■ **Dataset**
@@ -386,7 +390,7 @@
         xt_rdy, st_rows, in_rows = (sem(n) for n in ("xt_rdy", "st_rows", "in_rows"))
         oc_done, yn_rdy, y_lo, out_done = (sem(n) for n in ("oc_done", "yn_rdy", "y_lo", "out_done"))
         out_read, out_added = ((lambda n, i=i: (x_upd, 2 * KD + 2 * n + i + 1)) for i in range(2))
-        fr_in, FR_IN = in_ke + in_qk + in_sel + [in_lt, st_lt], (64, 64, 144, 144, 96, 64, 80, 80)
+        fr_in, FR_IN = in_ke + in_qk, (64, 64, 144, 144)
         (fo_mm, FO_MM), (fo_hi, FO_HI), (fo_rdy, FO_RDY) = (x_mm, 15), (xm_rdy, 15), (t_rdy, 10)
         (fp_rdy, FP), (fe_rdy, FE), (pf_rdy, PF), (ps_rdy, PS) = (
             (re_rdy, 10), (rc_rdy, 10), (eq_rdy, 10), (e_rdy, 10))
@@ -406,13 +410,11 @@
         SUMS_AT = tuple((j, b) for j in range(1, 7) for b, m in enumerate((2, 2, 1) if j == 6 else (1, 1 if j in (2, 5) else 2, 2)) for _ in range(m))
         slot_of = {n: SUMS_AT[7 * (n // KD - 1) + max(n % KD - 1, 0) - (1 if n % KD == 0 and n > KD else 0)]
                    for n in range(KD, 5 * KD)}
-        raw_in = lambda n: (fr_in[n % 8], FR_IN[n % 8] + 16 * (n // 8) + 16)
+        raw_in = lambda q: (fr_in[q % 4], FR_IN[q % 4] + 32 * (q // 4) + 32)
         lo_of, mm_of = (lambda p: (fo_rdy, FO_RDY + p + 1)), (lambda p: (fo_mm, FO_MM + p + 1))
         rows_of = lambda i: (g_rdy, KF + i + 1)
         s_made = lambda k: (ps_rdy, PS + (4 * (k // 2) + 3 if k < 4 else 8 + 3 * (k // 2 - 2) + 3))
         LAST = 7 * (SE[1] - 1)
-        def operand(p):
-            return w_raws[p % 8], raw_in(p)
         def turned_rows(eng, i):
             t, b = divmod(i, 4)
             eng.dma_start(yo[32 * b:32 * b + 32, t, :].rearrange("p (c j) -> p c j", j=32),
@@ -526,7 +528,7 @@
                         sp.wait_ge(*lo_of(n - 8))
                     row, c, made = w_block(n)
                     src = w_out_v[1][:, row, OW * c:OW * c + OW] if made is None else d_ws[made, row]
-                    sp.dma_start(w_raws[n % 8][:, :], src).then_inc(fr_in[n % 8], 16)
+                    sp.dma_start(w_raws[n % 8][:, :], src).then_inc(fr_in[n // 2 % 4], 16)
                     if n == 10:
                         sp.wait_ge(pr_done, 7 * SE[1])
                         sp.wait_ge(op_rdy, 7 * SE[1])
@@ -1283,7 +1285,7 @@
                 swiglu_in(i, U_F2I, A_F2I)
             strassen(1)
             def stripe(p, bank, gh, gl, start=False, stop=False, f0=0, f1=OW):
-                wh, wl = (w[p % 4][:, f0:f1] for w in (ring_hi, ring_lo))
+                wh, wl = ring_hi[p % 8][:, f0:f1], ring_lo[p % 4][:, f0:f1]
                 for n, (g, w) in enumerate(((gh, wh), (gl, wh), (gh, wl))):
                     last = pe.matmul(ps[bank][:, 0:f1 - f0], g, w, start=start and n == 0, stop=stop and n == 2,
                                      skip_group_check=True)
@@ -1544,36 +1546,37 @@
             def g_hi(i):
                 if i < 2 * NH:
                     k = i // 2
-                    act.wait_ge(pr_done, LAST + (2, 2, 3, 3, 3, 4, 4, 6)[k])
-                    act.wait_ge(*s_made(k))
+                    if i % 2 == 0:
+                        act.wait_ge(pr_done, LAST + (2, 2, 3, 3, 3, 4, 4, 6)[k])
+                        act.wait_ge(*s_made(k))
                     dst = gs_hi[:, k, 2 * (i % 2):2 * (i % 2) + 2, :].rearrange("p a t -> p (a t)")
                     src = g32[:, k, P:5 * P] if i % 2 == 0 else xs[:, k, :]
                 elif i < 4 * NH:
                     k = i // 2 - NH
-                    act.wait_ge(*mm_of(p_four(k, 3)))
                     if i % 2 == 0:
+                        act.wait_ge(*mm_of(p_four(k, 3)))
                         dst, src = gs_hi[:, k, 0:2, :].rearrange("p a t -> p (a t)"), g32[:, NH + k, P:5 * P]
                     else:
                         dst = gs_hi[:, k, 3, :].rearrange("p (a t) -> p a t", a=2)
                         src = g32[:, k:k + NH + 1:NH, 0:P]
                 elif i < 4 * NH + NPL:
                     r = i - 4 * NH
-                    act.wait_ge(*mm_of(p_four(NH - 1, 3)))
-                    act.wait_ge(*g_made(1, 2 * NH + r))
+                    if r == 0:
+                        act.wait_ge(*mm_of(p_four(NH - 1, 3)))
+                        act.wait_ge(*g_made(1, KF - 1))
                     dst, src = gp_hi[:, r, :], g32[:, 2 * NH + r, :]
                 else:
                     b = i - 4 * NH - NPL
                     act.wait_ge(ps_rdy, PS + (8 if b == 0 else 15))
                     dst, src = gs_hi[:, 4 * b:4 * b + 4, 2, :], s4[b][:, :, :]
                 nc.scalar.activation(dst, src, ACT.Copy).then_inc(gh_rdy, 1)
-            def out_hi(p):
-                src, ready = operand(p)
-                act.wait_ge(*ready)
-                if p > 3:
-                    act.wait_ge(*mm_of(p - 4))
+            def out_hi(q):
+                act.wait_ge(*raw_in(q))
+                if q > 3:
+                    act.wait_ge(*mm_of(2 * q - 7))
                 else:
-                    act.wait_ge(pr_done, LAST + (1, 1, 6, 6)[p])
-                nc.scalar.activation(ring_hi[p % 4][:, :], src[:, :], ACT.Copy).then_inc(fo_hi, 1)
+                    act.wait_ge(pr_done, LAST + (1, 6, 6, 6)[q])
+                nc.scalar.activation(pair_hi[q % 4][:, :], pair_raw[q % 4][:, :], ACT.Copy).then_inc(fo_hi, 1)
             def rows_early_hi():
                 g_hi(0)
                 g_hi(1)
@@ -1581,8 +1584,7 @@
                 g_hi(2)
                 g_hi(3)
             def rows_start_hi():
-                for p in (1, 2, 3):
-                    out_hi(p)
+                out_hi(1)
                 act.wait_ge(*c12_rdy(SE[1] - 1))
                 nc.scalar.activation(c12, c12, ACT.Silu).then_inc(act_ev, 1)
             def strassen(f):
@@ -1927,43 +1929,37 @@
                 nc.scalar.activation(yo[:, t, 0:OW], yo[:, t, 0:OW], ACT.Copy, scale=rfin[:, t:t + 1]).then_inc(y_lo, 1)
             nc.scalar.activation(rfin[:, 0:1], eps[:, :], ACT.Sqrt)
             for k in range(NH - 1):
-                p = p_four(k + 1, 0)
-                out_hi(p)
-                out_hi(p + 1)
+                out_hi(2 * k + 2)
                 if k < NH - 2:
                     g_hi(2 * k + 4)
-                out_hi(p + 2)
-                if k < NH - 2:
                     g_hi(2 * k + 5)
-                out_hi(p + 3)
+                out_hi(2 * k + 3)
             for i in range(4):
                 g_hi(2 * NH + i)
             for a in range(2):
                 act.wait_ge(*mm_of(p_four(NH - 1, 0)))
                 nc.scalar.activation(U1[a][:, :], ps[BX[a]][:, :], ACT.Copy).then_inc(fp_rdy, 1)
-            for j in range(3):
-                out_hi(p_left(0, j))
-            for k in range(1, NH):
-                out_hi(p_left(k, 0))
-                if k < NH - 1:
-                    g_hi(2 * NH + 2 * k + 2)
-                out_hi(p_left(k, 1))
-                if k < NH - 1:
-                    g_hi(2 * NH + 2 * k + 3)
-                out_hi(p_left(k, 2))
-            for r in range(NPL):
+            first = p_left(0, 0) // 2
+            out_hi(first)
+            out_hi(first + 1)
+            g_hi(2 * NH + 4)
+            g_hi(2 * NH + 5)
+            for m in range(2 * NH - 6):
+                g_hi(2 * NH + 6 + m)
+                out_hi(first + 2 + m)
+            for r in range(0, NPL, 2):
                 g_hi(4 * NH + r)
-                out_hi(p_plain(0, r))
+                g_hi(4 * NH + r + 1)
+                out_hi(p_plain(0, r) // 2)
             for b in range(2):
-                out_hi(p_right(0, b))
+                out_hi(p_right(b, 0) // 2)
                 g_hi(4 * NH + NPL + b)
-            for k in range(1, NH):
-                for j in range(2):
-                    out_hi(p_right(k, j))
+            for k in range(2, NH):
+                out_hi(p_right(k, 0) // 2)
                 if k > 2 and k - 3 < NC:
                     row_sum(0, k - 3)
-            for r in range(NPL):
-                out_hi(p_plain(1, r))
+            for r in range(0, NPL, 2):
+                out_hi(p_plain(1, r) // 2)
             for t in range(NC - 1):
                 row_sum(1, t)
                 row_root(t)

■ **What this task involves**
Would you print exactly and only the lines of the material above that run from the line with "(fp_rdy, FP), (fe_rdy, FE), (pf_rdy, PF), (ps_rdy, PS)" through the line with "SUMS_AT = tuple((j, b)", both included?

■ **Result of this exercise**
         (fp_rdy, FP), (fe_rdy, FE), (pf_rdy, PF), (ps_rdy, PS) = (
             (re_rdy, 10), (rc_rdy, 10), (eq_rdy, 10), (e_rdy, 10))
@@ -406,13 +410,11 @@
         SUMS_AT = tuple((j, b) for j in range(1, 7) for b, m in enumerate((2, 2, 1) if j == 6 else (1, 1 if j in (2, 5) else 2, 2)) for _ in range(m))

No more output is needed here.